* [Exercise goal] Copy every line of the following data that includes the string "PSUM".

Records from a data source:
- - - - -

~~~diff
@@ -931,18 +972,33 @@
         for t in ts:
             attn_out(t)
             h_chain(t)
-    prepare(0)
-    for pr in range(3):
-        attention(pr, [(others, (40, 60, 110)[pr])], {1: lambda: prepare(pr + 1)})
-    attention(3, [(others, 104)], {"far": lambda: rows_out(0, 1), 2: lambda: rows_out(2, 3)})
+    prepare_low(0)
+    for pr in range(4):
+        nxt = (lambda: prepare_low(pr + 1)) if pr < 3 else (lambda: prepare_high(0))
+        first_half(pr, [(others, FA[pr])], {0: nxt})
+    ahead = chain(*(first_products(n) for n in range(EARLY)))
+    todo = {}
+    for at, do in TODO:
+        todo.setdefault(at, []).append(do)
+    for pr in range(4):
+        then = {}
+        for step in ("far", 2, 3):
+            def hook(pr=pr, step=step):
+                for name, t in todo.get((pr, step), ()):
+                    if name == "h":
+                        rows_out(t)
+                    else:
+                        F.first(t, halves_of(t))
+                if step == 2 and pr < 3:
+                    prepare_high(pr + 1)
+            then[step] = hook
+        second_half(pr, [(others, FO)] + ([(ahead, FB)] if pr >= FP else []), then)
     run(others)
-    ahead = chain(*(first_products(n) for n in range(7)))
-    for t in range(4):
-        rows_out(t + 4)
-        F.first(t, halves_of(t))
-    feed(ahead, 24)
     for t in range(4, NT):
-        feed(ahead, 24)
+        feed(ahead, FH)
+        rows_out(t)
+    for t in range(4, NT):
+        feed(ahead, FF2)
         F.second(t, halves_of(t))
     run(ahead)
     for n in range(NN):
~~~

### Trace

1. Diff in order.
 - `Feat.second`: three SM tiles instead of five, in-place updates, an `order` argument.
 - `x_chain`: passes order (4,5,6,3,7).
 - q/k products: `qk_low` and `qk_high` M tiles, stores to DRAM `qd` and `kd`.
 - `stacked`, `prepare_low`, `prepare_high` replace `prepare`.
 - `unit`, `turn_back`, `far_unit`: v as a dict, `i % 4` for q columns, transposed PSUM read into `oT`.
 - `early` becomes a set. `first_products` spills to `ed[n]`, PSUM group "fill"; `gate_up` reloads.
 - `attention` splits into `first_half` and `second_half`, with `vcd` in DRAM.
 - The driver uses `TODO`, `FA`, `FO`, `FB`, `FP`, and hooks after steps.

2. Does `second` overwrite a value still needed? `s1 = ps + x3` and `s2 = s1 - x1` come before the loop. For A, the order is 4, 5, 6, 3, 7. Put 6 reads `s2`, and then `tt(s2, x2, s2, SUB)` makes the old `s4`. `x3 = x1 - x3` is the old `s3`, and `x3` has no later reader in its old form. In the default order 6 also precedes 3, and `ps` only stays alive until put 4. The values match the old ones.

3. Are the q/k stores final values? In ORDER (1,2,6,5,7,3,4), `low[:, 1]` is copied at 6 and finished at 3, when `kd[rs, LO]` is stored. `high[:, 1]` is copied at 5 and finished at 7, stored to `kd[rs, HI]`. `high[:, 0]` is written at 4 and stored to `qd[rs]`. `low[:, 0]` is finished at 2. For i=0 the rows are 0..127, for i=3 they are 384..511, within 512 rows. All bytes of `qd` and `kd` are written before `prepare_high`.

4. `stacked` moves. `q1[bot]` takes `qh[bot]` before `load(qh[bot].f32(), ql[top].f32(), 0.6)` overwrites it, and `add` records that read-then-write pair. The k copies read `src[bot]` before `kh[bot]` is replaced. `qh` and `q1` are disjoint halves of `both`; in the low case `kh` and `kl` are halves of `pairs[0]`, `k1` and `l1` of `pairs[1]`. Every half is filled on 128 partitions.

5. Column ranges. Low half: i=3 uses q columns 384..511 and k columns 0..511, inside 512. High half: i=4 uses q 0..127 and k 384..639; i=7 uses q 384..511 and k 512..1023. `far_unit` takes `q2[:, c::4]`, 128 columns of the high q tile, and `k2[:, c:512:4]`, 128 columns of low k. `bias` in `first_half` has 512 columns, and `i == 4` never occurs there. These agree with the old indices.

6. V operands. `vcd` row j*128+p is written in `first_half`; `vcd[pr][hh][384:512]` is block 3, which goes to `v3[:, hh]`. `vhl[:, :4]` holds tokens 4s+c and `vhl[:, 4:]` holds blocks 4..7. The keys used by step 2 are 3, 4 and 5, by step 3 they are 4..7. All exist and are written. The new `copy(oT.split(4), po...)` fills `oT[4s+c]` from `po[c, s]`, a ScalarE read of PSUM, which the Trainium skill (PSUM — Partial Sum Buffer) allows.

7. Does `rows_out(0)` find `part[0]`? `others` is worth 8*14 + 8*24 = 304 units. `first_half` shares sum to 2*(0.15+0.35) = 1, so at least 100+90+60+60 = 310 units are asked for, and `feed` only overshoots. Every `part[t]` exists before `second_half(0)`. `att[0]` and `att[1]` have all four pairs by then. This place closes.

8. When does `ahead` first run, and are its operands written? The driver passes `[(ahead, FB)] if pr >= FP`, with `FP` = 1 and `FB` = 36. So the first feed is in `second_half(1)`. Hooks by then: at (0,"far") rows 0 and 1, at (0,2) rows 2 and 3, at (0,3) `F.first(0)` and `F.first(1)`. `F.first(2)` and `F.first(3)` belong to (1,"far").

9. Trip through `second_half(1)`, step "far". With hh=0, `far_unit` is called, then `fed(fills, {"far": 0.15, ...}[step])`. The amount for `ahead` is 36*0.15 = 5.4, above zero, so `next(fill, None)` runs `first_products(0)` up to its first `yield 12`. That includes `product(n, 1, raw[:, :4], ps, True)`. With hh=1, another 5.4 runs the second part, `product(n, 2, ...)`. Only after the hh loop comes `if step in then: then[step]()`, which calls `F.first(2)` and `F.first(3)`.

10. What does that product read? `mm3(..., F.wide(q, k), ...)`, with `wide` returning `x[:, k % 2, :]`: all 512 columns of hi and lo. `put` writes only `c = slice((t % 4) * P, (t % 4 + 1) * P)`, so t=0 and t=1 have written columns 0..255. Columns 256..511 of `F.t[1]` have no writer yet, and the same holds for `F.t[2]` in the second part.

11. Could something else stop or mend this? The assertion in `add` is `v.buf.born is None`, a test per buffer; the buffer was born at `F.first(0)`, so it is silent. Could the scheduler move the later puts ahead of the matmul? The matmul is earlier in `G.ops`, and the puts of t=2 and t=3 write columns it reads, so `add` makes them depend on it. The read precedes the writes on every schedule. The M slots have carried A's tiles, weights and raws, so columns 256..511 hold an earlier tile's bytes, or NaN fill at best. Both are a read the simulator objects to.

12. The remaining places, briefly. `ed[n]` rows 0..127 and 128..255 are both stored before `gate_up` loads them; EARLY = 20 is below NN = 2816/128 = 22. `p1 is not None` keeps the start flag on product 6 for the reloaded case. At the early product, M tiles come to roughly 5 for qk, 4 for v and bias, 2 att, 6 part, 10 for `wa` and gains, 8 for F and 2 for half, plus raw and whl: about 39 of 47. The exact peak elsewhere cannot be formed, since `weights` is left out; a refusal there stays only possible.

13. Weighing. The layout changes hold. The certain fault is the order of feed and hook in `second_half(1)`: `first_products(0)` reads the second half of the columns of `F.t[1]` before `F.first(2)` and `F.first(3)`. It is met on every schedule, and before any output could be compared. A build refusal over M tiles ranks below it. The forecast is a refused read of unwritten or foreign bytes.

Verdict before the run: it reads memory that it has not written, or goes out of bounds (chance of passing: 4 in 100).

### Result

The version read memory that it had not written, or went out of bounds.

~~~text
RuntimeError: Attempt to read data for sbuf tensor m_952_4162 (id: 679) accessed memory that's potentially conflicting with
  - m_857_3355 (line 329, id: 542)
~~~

- - - - -

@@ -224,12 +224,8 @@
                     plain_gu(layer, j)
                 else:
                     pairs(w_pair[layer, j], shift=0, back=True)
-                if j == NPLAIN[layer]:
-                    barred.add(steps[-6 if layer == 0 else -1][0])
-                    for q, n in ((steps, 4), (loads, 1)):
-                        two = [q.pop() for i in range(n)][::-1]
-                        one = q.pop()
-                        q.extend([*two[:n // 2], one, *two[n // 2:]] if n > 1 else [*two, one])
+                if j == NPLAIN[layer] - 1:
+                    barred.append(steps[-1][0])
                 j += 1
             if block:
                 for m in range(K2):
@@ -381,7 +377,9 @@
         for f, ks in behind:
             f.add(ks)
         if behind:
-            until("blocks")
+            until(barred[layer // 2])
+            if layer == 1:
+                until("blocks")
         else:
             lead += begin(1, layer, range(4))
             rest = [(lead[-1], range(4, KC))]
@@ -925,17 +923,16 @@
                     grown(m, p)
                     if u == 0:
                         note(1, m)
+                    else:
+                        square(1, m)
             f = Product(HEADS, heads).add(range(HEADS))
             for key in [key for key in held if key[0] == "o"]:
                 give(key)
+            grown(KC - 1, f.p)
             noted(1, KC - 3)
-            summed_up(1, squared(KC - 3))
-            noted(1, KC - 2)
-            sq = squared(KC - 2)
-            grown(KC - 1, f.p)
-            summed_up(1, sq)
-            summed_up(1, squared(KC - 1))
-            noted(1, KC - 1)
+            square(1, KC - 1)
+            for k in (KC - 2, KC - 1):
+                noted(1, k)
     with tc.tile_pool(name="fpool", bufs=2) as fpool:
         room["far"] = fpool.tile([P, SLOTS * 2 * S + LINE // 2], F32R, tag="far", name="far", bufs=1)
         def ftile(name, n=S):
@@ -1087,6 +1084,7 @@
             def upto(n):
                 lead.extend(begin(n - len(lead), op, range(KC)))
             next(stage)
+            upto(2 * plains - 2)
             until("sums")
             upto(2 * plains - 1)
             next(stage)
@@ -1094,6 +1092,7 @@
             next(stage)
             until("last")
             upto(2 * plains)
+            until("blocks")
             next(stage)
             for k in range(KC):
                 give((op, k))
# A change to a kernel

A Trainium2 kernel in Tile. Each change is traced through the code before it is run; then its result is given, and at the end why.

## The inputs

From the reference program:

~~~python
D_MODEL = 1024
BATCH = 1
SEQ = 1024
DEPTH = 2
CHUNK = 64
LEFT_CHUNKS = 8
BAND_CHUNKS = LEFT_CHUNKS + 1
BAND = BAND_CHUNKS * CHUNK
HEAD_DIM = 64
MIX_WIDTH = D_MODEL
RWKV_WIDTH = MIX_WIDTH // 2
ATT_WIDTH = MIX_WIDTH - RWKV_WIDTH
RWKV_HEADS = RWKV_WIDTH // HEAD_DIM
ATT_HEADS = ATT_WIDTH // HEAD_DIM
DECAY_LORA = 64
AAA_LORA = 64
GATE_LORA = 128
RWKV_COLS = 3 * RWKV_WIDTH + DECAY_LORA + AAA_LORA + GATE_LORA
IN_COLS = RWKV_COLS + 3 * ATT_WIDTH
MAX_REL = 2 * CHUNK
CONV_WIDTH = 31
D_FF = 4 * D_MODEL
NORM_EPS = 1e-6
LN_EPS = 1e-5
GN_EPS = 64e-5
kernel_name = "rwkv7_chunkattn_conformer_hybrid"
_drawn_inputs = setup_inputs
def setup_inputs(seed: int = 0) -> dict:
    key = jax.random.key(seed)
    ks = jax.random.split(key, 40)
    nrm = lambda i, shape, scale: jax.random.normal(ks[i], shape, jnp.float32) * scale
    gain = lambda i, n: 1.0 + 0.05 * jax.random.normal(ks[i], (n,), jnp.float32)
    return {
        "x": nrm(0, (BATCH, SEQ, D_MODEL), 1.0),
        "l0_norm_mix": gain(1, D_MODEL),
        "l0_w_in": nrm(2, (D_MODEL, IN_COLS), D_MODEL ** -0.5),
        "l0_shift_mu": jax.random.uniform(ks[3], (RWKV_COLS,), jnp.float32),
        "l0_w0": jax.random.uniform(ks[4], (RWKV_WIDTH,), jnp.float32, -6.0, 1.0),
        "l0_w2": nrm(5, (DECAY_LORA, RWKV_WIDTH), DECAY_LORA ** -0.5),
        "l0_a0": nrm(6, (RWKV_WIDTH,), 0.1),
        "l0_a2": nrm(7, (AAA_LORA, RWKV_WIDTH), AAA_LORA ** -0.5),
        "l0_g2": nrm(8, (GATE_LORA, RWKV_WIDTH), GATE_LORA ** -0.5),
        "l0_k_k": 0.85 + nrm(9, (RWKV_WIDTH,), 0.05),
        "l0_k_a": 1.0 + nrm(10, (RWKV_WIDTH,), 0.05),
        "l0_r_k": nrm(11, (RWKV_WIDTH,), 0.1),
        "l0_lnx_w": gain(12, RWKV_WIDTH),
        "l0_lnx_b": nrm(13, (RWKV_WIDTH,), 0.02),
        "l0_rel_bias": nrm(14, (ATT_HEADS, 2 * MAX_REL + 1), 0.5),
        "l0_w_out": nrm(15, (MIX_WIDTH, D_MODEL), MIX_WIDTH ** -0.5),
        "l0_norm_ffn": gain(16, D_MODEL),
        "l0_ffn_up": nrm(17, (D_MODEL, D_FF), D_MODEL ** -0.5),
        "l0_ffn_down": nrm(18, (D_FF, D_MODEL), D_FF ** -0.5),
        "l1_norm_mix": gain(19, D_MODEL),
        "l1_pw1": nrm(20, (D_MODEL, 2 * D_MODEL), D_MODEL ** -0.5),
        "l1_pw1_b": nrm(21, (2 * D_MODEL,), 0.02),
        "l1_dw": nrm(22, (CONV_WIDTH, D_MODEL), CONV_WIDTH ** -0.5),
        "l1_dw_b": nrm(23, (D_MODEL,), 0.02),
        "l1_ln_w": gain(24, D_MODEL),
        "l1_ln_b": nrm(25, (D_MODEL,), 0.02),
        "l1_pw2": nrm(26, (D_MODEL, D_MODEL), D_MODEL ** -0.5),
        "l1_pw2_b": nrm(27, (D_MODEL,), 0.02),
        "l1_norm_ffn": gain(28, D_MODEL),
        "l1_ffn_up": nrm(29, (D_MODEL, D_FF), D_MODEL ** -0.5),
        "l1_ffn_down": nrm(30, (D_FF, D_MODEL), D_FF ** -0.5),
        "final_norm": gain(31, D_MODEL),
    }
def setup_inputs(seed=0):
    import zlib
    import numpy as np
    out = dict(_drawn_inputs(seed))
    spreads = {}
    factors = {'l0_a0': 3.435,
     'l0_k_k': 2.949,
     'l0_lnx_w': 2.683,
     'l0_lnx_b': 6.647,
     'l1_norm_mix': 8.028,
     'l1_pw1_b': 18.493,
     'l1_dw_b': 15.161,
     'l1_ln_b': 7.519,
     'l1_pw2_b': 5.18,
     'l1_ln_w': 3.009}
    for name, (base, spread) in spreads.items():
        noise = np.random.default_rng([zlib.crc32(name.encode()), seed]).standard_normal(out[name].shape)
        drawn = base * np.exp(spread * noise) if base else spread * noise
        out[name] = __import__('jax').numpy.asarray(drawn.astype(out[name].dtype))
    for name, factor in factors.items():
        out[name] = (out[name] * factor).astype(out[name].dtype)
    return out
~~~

- - - - -

* [Reply]
 - `unit`, `turn_back`, `far_unit`: v as a dict, `i % 4` for q columns, transposed PSUM read into `oT`.
 - `early` becomes a set. `first_products` spills to `ed[n]`, PSUM group "fill"; `gate_up` reloads.
6. V operands. `vcd` row j*128+p is written in `first_half`; `vcd[pr][hh][384:512]` is block 3, which goes to `v3[:, hh]`. `vhl[:, :4]` holds tokens 4s+c and `vhl[:, 4:]` holds blocks 4..7. The keys used by step 2 are 3, 4 and 5, by step 3 they are 4..7. All exist and are written. The new `copy(oT.split(4), po...)` fills `oT[4s+c]` from `po[c, s]`, a ScalarE read of PSUM, which the Trainium skill (PSUM — Partial Sum Buffer) allows.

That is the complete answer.